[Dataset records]

%%

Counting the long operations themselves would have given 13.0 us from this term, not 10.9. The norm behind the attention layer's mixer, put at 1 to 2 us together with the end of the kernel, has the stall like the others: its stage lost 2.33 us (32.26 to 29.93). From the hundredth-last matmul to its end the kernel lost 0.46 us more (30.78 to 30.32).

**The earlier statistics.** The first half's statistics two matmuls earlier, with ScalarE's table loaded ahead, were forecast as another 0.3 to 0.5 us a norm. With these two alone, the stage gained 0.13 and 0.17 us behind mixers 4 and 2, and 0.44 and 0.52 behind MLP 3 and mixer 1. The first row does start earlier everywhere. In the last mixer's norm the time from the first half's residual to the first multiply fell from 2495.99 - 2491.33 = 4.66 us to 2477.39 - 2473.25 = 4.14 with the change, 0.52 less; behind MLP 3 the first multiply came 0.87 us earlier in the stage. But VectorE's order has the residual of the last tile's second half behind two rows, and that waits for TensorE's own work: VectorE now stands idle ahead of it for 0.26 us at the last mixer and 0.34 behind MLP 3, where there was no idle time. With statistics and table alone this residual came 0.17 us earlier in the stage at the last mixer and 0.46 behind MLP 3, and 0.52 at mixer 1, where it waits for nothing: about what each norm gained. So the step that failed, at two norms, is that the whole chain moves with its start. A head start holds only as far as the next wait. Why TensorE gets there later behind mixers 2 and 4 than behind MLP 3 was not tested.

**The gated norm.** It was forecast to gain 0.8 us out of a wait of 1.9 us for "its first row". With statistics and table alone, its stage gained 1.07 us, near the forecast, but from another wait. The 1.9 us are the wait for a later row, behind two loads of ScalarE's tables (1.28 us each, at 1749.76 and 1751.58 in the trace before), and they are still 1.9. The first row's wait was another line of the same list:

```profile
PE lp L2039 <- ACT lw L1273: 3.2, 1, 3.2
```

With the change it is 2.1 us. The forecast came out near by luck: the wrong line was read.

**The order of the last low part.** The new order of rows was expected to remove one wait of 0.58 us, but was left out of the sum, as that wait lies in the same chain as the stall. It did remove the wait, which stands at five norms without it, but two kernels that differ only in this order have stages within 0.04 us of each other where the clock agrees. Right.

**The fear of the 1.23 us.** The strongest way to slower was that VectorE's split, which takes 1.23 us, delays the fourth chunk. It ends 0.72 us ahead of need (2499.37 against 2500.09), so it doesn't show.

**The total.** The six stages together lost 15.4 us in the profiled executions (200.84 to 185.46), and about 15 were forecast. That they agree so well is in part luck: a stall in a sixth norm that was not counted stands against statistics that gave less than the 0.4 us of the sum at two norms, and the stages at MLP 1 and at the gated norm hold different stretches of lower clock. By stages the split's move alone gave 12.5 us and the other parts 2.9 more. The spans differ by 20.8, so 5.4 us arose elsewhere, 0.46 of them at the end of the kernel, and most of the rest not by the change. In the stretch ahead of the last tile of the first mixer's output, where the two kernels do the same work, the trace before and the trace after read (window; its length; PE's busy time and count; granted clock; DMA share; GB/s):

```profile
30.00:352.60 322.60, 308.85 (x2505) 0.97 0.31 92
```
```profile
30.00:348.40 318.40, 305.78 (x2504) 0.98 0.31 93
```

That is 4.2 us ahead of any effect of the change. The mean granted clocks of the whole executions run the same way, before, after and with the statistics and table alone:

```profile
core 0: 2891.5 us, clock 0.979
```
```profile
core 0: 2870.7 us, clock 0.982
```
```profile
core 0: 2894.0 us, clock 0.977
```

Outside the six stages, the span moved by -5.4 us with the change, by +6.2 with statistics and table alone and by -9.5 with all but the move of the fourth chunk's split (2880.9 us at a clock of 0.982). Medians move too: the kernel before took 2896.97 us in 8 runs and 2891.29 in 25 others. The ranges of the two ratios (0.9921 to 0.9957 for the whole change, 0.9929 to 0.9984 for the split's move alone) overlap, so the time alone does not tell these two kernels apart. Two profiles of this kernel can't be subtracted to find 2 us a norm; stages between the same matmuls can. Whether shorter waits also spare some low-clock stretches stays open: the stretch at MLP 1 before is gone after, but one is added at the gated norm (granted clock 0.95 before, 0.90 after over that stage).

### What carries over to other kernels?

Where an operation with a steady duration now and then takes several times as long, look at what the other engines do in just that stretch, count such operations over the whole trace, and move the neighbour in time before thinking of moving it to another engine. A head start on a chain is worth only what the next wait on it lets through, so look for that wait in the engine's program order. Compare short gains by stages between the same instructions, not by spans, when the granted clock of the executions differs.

%%

* WHAT TO WORK ON: Each entry above needs to be output exactly as written.

* SOLUTION FOR THIS PROBLEM:
Counting the long operations themselves would have given 13.0 us from this term, not 10.9. The norm behind the attention layer's mixer, put at 1 to 2 us together with the end of the kernel, has the stall like the others: its stage lost 2.33 us (32.26 to 29.93). From the hundredth-last matmul to its end the kernel lost 0.46 us more (30.78 to 30.32).

**The earlier statistics.** The first half's statistics two matmuls earlier, with ScalarE's table loaded ahead, were forecast as another 0.3 to 0.5 us a norm. With these two alone, the stage gained 0.13 and 0.17 us behind mixers 4 and 2, and 0.44 and 0.52 behind MLP 3 and mixer 1. The first row does start earlier everywhere. In the last mixer's norm the time from the first half's residual to the first multiply fell from 2495.99 - 2491.33 = 4.66 us to 2477.39 - 2473.25 = 4.14 with the change, 0.52 less; behind MLP 3 the first multiply came 0.87 us earlier in the stage. But VectorE's order has the residual of the last tile's second half behind two rows, and that waits for TensorE's own work: VectorE now stands idle ahead of it for 0.26 us at the last mixer and 0.34 behind MLP 3, where there was no idle time. With statistics and table alone this residual came 0.17 us earlier in the stage at the last mixer and 0.46 behind MLP 3, and 0.52 at mixer 1, where it waits for nothing: about what each norm gained. So the step that failed, at two norms, is that the whole chain moves with its start. A head start holds only as far as the next wait. Why TensorE gets there later behind mixers 2 and 4 than behind MLP 3 was not tested.

**The gated norm.** It was forecast to gain 0.8 us out of a wait of 1.9 us for "its first row". With statistics and table alone, its stage gained 1.07 us, near the forecast, but from another wait. The 1.9 us are the wait for a later row, behind two loads of ScalarE's tables (1.28 us each, at 1749.76 and 1751.58 in the trace before), and they are still 1.9. The first row's wait was another line of the same list:

```profile
PE lp L2039 <- ACT lw L1273: 3.2, 1, 3.2
```

With the change it is 2.1 us. The forecast came out near by luck: the wrong line was read.

**The order of the last low part.** The new order of rows was expected to remove one wait of 0.58 us, but was left out of the sum, as that wait lies in the same chain as the stall. It did remove the wait, which stands at five norms without it, but two kernels that differ only in this order have stages within 0.04 us of each other where the clock agrees. Right.

**The fear of the 1.23 us.** The strongest way to slower was that VectorE's split, which takes 1.23 us, delays the fourth chunk. It ends 0.72 us ahead of need (2499.37 against 2500.09), so it doesn't show.

**The total.** The six stages together lost 15.4 us in the profiled executions (200.84 to 185.46), and about 15 were forecast. That they agree so well is in part luck: a stall in a sixth norm that was not counted stands against statistics that gave less than the 0.4 us of the sum at two norms, and the stages at MLP 1 and at the gated norm hold different stretches of lower clock. By stages the split's move alone gave 12.5 us and the other parts 2.9 more. The spans differ by 20.8, so 5.4 us arose elsewhere, 0.46 of them at the end of the kernel, and most of the rest not by the change. In the stretch ahead of the last tile of the first mixer's output, where the two kernels do the same work, the trace before and the trace after read (window; its length; PE's busy time and count; granted clock; DMA share; GB/s):

```profile
30.00:352.60 322.60, 308.85 (x2505) 0.97 0.31 92
```
```profile
30.00:348.40 318.40, 305.78 (x2504) 0.98 0.31 93
```

That is 4.2 us ahead of any effect of the change. The mean granted clocks of the whole executions run the same way, before, after and with the statistics and table alone:

```profile
core 0: 2891.5 us, clock 0.979
```
```profile
core 0: 2870.7 us, clock 0.982
```
```profile
core 0: 2894.0 us, clock 0.977
```

Outside the six stages, the span moved by -5.4 us with the change, by +6.2 with statistics and table alone and by -9.5 with all but the move of the fourth chunk's split (2880.9 us at a clock of 0.982). Medians move too: the kernel before took 2896.97 us in 8 runs and 2891.29 in 25 others. The ranges of the two ratios (0.9921 to 0.9957 for the whole change, 0.9929 to 0.9984 for the split's move alone) overlap, so the time alone does not tell these two kernels apart. Two profiles of this kernel can't be subtracted to find 2 us a norm; stages between the same matmuls can. Whether shorter waits also spare some low-clock stretches stays open: the stretch at MLP 1 before is gone after, but one is added at the gated norm (granted clock 0.95 before, 0.90 after over that stage).

### What carries over to other kernels?

Where an operation with a steady duration now and then takes several times as long, look at what the other engines do in just that stretch, count such operations over the whole trace, and move the neighbour in time before thinking of moving it to another engine. A head start on a chain is worth only what the next wait on it lets through, so look for that wait in the engine's program order. Compare short gains by stages between the same instructions, not by spans, when the granted clock of the executions differs.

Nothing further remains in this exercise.